The expected answer is every line from the material below that has the word "Identity".
[[ Recorded data open ]]
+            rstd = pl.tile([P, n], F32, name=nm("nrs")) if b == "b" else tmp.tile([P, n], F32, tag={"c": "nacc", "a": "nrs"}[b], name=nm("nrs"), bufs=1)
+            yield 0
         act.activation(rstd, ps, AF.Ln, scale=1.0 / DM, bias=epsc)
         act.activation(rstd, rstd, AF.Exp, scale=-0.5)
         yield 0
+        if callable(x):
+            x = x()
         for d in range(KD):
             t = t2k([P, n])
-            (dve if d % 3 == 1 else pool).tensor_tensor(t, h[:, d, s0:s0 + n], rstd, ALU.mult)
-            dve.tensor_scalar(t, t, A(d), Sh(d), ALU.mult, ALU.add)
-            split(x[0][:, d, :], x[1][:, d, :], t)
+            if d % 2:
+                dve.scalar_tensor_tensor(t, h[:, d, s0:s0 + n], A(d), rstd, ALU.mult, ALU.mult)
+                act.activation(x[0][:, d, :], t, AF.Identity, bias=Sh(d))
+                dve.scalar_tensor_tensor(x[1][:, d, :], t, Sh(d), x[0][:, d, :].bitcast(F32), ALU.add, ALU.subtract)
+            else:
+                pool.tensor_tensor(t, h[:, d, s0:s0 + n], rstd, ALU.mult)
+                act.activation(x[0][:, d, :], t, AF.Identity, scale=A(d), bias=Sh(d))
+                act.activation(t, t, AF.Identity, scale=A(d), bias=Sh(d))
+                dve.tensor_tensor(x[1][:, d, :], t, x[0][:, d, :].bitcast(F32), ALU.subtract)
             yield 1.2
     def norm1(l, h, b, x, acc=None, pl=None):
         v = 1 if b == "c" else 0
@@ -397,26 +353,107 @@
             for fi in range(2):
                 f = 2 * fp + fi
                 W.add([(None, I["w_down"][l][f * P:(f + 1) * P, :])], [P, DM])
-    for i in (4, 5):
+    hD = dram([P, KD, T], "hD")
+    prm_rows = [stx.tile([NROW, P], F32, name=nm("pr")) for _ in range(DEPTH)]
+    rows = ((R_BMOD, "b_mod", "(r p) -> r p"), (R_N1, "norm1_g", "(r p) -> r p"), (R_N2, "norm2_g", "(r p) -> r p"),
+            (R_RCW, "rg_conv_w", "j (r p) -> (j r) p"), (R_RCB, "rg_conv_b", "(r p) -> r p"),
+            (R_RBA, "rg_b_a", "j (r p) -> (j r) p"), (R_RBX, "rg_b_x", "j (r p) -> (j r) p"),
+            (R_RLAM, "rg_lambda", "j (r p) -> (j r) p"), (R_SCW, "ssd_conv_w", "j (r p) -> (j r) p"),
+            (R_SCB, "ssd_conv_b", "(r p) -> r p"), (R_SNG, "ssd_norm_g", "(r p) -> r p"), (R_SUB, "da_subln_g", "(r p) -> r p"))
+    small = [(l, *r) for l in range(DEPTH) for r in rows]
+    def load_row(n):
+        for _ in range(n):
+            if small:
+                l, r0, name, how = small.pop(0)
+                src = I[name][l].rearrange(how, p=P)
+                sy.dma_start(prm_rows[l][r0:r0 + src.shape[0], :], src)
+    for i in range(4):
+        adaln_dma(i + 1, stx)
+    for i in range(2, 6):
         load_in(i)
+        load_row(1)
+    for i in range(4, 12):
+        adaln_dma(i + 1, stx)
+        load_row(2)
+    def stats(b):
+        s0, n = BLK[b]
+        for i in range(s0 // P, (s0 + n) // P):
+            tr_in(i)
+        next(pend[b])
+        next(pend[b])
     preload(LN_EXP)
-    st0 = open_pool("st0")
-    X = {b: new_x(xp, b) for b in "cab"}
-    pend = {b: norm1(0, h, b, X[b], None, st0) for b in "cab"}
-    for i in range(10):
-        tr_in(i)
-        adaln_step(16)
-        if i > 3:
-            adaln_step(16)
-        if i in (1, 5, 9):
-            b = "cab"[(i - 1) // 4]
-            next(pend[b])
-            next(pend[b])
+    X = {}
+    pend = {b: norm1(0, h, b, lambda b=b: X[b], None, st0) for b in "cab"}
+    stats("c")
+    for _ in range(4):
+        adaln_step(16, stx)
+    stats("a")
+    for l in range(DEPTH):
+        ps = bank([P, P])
[[ Recorded data closed ]]
**Result for this task**:
+                act.activation(x[0][:, d, :], t, AF.Identity, bias=Sh(d))
+                act.activation(x[0][:, d, :], t, AF.Identity, scale=A(d), bias=Sh(d))
+                act.activation(t, t, AF.Identity, scale=A(d), bias=Sh(d))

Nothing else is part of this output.